Source data

╭──

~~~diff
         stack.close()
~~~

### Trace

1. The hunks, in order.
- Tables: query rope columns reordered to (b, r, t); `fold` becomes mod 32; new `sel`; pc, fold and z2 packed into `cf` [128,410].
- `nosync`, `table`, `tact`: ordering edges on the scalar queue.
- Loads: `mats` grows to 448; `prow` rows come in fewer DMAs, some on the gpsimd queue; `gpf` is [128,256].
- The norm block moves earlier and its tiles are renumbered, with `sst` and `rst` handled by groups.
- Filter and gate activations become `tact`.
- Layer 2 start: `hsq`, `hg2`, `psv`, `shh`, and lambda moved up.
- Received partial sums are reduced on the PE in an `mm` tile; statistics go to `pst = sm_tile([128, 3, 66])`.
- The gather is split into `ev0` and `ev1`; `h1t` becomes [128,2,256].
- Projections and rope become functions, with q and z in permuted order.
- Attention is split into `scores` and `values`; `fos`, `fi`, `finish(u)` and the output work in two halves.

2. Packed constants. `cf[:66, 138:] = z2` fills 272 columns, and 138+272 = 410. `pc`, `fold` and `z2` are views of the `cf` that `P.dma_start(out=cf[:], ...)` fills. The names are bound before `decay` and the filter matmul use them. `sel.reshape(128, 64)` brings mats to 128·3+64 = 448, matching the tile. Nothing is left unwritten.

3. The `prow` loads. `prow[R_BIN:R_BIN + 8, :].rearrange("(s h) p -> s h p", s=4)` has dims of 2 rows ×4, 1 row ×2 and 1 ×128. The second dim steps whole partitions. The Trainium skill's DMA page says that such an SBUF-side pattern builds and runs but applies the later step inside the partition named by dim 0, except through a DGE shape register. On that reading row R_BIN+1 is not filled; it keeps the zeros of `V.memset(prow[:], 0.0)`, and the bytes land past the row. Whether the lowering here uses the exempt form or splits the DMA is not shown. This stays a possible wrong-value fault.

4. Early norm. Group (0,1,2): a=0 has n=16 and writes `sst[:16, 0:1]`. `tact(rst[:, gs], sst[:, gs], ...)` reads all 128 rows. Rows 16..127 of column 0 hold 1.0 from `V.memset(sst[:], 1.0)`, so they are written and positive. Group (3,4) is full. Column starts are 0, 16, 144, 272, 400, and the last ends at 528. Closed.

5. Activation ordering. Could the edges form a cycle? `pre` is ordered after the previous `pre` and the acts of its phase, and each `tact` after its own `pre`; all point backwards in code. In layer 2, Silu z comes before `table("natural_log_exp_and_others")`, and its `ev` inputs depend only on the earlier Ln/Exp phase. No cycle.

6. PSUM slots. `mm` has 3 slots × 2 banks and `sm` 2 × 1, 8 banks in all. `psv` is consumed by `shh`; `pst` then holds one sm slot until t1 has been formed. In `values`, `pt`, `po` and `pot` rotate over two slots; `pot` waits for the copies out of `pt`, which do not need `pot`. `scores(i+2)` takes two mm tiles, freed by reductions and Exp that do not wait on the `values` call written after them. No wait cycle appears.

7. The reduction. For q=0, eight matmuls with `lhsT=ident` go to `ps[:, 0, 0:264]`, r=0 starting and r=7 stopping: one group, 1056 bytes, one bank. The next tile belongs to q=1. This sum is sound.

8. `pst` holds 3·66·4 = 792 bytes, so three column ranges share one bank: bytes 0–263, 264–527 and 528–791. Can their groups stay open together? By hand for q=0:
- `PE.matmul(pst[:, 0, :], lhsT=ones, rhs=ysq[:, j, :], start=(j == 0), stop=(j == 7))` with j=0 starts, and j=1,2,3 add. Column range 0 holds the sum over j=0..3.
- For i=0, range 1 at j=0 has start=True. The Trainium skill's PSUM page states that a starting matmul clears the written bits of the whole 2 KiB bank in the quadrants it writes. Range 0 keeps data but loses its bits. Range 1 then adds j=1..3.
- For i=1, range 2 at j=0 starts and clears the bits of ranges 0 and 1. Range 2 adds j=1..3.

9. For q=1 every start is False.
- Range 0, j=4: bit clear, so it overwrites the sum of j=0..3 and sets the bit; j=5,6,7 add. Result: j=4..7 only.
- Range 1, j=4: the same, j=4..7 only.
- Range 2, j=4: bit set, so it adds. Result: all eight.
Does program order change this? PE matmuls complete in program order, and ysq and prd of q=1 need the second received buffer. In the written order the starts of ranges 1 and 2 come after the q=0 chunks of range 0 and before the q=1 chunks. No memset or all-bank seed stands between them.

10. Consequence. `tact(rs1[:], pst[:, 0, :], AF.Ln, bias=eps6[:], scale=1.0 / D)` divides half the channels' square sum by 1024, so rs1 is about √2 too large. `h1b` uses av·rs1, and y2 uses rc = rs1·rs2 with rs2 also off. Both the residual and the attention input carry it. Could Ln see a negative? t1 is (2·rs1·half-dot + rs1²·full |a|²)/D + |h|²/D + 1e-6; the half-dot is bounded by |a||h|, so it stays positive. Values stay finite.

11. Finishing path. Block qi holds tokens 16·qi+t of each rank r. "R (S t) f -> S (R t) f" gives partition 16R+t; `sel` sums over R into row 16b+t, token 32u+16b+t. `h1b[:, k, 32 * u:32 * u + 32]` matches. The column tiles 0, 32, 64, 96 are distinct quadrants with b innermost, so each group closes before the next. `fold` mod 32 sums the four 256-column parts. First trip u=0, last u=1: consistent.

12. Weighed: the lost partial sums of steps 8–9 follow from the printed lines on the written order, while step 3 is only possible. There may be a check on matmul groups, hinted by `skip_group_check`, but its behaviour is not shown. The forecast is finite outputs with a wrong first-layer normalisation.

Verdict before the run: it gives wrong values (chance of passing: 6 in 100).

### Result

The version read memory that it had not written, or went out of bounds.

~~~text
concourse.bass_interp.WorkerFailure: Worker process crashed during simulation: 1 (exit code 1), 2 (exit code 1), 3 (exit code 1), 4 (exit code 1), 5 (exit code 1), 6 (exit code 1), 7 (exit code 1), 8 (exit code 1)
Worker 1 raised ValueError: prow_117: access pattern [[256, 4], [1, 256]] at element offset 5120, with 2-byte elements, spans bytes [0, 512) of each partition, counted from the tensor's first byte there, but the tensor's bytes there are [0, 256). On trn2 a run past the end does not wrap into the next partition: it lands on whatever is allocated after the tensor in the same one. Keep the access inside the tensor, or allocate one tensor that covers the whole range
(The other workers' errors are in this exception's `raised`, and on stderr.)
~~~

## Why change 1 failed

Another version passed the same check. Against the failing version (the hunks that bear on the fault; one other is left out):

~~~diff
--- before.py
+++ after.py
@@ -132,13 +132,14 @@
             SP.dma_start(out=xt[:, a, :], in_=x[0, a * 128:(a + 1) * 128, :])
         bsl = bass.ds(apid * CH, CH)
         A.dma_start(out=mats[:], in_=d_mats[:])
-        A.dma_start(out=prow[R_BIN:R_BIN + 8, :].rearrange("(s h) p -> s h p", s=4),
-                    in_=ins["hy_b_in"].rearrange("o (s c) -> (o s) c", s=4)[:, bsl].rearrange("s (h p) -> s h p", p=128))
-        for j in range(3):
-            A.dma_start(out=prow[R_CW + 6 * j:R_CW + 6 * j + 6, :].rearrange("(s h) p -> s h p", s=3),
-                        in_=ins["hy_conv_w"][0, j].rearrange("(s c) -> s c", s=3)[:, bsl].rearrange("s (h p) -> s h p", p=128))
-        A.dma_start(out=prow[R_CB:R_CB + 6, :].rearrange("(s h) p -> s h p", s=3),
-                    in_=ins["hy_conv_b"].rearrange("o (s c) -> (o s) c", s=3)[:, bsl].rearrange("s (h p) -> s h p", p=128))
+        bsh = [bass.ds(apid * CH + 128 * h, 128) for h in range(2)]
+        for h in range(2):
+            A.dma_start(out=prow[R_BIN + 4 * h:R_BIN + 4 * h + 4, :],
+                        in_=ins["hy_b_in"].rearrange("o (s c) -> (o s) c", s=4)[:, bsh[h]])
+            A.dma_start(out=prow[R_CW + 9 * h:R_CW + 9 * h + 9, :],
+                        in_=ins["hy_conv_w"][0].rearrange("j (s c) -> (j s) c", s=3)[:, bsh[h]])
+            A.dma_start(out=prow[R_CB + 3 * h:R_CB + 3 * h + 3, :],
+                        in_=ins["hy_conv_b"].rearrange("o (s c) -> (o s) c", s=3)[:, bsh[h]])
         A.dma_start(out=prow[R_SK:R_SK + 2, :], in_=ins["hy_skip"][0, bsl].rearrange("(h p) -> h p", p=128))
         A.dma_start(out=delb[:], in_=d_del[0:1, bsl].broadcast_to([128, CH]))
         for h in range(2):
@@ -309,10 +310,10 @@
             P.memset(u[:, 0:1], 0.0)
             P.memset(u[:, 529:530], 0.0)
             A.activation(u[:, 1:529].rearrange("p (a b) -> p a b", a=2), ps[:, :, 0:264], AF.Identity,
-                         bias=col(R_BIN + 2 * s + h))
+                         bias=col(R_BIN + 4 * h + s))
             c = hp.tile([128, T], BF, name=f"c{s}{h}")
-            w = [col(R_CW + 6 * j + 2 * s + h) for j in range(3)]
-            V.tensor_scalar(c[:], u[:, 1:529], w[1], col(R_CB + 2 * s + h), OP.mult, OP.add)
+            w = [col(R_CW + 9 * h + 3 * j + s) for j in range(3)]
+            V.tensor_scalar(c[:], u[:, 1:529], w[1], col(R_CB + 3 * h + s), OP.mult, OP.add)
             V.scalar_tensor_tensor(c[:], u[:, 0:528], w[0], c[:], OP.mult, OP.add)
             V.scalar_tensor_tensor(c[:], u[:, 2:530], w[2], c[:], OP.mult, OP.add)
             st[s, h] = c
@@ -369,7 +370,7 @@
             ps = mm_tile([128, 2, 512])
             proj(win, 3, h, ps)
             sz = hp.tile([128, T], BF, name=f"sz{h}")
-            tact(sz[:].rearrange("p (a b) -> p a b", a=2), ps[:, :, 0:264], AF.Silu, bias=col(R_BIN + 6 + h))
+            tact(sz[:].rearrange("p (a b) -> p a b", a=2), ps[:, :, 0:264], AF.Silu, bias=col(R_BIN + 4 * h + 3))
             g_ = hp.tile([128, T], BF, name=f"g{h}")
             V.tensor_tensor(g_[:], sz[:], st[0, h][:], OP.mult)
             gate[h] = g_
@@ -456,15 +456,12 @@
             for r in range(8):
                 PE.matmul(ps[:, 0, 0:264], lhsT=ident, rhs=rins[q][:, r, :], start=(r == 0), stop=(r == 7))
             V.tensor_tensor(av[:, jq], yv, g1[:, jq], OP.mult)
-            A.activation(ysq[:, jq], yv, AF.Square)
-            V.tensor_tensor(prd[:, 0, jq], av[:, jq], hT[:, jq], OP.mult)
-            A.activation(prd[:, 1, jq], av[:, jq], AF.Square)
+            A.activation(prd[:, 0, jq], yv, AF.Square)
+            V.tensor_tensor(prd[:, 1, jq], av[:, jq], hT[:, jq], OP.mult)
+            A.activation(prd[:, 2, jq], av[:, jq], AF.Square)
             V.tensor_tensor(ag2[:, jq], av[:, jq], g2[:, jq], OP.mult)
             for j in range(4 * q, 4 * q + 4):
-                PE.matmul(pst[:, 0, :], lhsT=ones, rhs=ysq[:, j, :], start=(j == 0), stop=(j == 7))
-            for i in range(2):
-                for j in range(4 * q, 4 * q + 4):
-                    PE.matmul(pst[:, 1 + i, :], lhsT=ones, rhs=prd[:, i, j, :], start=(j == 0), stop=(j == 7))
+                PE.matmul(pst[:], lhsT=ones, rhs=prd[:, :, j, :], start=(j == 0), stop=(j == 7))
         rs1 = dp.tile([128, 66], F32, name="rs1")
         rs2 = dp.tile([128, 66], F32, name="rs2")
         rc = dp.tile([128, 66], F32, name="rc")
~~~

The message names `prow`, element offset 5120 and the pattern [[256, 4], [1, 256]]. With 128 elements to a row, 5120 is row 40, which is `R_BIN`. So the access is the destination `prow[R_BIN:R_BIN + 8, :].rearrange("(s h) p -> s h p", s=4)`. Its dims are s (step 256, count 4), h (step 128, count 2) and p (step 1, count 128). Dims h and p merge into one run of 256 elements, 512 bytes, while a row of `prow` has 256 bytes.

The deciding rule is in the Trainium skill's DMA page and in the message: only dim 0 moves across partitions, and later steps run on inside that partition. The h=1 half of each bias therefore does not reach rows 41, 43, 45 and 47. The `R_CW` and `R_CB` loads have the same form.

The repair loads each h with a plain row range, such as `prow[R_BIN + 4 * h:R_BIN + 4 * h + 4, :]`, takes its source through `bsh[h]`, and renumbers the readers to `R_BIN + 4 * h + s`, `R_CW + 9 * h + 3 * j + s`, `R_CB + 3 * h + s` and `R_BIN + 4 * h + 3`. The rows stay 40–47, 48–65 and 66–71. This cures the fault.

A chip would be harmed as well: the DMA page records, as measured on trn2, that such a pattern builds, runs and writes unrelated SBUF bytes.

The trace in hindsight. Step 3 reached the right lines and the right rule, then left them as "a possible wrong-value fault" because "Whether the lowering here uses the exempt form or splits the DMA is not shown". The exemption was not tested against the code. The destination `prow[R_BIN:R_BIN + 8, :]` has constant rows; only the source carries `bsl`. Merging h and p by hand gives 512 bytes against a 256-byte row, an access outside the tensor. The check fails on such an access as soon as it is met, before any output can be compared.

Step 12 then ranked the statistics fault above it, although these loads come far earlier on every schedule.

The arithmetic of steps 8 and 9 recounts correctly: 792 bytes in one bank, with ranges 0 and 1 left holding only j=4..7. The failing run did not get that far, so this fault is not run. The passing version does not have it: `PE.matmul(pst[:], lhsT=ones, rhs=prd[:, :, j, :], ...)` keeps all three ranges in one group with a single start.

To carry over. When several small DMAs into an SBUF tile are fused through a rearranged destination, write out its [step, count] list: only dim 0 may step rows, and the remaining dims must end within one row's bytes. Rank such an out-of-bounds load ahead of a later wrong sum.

╰──

## Directions for this task
Starting at the line above that contains "- For i=0, range", repeat each line exactly up to and including the line that contains "- Range 2, j=4: bit", and stop there.

## Response box
- For i=0, range 1 at j=0 has start=True. The Trainium skill's PSUM page states that a starting matmul clears the written bits of the whole 2 KiB bank in the quadrants it writes. Range 0 keeps data but loses its bits. Range 1 then adds j=1..3.
- For i=1, range 2 at j=0 starts and clears the bits of ranges 0 and 1. Range 2 adds j=1..3.

9. For q=1 every start is False.
- Range 0, j=4: bit clear, so it overwrites the sum of j=0..3 and sets the bit; j=5,6,7 add. Result: j=4..7 only.
- Range 1, j=4: the same, j=4..7 only.
- Range 2, j=4: bit set, so it adds. Result: all eight.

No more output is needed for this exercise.